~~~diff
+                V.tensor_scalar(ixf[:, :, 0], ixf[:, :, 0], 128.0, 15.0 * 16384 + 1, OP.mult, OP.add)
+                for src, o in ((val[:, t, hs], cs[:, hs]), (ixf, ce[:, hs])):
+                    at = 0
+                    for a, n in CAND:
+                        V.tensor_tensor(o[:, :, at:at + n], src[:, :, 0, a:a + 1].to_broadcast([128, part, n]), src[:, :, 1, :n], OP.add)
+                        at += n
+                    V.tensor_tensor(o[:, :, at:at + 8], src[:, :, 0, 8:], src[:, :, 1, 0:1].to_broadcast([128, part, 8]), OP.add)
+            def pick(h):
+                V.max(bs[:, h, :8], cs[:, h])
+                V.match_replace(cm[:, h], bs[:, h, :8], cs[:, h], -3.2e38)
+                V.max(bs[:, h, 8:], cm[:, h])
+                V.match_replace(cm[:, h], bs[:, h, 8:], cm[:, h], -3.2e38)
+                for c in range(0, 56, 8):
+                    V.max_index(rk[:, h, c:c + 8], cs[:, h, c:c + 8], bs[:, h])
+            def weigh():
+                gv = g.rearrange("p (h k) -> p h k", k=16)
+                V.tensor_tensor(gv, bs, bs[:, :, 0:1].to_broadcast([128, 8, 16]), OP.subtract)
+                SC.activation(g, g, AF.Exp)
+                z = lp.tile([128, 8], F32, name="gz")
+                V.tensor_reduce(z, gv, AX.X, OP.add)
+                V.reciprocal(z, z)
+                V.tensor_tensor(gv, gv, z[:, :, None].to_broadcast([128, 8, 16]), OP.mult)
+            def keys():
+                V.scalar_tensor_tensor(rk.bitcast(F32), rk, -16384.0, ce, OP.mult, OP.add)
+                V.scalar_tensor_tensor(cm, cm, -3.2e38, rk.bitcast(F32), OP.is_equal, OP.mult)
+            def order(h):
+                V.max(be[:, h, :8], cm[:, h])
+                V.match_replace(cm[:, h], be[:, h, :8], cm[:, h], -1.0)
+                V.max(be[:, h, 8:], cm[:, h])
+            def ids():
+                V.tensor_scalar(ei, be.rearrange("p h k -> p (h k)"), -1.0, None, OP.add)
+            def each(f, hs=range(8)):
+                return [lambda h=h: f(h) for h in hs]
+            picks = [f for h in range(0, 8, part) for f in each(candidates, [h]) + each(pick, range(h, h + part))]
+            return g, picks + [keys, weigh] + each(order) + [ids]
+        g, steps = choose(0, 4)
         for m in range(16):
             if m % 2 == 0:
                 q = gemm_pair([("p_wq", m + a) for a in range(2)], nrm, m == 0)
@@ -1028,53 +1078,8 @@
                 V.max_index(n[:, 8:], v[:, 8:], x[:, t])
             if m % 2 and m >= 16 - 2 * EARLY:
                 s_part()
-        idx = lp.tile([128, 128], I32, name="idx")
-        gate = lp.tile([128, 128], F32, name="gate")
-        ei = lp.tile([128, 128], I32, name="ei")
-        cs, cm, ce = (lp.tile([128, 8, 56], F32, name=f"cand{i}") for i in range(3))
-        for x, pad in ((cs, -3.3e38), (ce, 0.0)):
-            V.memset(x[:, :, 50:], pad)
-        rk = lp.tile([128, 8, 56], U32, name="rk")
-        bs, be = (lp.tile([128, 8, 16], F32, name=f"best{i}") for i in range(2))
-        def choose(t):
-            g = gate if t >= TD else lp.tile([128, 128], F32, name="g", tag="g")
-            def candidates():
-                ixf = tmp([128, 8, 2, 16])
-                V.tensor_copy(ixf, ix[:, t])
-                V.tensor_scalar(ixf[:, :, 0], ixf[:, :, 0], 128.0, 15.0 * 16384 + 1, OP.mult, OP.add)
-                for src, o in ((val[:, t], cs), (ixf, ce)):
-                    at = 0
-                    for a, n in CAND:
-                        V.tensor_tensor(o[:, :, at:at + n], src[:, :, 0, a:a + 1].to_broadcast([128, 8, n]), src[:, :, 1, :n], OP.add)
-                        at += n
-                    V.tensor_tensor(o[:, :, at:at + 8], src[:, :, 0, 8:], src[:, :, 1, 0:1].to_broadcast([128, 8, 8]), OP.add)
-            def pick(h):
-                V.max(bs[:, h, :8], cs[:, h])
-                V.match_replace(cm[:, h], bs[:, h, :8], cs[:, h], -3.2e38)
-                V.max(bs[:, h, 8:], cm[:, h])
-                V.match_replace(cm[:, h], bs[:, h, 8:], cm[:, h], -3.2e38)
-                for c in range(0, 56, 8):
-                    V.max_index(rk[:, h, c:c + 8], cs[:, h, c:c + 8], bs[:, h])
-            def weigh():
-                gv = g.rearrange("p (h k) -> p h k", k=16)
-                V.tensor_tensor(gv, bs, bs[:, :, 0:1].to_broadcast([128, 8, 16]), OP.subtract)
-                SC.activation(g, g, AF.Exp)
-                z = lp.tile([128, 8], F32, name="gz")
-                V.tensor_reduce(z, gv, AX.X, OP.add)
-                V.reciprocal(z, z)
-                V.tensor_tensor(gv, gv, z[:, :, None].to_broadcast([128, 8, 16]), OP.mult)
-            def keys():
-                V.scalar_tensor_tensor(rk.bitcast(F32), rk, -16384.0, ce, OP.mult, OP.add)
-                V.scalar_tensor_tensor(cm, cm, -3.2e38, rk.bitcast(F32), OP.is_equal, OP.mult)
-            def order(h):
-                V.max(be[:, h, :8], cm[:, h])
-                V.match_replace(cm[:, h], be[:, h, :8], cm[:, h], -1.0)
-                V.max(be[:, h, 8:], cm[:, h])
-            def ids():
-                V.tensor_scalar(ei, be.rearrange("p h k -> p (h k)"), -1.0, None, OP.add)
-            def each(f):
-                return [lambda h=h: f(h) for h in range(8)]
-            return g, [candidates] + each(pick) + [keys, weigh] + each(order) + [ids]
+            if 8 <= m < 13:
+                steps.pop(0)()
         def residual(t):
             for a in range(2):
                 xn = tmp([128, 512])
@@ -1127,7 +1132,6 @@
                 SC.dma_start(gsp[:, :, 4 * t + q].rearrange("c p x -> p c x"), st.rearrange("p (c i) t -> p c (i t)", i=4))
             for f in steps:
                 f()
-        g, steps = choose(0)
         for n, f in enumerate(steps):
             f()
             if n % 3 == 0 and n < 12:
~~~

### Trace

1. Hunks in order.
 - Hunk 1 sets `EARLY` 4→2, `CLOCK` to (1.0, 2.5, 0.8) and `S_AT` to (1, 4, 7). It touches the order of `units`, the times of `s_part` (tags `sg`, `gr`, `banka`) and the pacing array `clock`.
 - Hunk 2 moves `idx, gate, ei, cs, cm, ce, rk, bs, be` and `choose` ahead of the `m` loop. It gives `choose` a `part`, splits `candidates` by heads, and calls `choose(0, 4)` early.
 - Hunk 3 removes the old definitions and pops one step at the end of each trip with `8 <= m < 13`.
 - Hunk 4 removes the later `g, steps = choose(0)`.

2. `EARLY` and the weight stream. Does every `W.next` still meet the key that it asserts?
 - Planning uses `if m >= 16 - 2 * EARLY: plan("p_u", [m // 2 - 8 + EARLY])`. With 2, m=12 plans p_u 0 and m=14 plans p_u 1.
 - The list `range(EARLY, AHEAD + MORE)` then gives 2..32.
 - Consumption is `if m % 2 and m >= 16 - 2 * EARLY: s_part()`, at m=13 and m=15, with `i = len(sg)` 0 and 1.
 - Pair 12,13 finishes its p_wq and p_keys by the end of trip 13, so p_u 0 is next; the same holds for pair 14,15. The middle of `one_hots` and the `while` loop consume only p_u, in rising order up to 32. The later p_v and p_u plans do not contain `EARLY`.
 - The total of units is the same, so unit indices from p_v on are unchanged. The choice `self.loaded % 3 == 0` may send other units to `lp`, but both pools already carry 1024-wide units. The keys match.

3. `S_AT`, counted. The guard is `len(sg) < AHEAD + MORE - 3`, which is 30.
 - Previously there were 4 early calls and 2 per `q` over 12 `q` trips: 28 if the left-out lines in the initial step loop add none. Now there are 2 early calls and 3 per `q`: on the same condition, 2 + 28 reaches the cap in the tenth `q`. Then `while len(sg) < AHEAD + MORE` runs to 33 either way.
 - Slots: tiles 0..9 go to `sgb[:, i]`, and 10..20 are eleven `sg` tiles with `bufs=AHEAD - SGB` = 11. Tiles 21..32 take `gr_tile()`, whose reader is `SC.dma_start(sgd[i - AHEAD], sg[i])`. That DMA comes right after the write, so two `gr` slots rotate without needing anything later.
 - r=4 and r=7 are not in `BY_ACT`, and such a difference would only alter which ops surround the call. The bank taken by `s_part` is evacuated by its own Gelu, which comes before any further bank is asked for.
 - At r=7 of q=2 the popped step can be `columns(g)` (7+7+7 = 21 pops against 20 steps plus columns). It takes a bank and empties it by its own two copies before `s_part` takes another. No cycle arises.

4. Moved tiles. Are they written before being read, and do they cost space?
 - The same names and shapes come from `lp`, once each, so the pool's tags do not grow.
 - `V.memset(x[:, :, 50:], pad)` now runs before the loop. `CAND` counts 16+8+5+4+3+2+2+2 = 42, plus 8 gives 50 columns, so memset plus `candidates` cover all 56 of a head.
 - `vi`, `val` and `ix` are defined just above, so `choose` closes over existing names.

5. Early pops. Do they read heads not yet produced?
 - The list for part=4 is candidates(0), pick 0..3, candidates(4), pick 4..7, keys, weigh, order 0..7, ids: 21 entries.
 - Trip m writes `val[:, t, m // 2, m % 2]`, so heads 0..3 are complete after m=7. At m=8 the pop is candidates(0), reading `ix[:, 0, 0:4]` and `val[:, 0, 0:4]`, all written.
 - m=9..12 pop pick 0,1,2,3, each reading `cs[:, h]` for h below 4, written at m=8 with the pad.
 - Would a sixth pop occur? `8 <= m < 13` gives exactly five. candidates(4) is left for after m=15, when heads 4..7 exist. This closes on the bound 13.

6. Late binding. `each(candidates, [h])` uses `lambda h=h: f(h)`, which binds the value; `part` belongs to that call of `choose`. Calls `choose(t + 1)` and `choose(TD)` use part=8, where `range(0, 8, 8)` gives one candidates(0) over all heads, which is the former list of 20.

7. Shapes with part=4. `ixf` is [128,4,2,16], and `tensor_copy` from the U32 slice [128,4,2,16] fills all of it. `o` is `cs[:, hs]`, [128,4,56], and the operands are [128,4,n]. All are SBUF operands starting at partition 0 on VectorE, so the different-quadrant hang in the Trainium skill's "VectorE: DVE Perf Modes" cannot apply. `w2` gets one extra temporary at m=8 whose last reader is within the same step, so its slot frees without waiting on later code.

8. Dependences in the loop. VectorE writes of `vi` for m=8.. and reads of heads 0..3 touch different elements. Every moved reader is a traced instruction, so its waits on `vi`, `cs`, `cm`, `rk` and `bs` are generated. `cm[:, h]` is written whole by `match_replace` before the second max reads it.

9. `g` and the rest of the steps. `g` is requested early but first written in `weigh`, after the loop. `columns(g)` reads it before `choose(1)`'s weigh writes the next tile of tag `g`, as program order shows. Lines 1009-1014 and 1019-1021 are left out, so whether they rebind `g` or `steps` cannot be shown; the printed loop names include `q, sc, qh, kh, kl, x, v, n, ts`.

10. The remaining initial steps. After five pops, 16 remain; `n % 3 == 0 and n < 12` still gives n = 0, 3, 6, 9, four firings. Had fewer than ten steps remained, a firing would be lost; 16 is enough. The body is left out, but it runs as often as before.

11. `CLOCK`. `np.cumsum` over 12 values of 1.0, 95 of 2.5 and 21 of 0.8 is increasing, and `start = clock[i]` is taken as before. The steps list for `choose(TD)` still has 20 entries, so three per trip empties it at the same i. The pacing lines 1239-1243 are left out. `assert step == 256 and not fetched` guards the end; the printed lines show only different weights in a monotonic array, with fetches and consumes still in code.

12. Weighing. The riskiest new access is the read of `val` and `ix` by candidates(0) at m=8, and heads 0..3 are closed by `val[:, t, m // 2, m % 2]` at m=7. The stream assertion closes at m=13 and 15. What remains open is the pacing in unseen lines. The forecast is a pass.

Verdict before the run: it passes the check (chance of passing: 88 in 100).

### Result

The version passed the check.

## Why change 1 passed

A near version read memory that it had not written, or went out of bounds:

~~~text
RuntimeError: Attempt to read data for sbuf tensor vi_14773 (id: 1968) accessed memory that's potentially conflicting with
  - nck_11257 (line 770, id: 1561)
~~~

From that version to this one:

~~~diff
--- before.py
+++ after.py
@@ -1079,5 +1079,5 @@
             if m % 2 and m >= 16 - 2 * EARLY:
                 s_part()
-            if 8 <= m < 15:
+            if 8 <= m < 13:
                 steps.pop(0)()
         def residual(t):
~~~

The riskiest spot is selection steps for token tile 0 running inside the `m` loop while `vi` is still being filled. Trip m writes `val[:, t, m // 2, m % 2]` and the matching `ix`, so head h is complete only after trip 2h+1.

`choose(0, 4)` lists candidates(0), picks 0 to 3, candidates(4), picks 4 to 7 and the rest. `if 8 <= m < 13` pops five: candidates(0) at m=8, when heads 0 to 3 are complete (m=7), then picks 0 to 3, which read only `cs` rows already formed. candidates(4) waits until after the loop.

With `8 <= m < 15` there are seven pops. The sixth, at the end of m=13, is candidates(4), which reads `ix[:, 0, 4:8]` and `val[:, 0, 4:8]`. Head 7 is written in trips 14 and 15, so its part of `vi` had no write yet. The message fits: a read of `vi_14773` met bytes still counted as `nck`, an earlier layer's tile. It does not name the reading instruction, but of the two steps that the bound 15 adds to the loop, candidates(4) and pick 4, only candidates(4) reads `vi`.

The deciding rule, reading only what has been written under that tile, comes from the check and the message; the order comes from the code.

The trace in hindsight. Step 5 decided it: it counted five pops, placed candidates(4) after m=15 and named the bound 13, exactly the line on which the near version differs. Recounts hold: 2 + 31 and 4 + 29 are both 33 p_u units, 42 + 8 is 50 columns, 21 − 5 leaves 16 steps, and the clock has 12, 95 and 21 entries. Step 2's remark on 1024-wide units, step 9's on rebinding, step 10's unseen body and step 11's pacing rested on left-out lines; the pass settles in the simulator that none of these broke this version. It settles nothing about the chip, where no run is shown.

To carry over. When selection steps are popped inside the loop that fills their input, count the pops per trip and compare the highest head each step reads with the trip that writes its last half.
○ ○ ○ ○ ○
#### Work required:
Starting with the line with "- r=4 and r=7" above and going on through the line with "- At r=7 of", transcribe every line exactly, both ends included, and add nothing.

#### Reply:
 - r=4 and r=7 are not in `BY_ACT`, and such a difference would only alter which ops surround the call. The bank taken by `s_part` is evacuated by its own Gelu, which comes before any further bank is asked for.
 - At r=7 of q=2 the popped step can be `columns(g)` (7+7+7 = 21 pops against 20 steps plus columns). It takes a bank and empties it by its own two copies before `s_part` takes another. No cycle arises.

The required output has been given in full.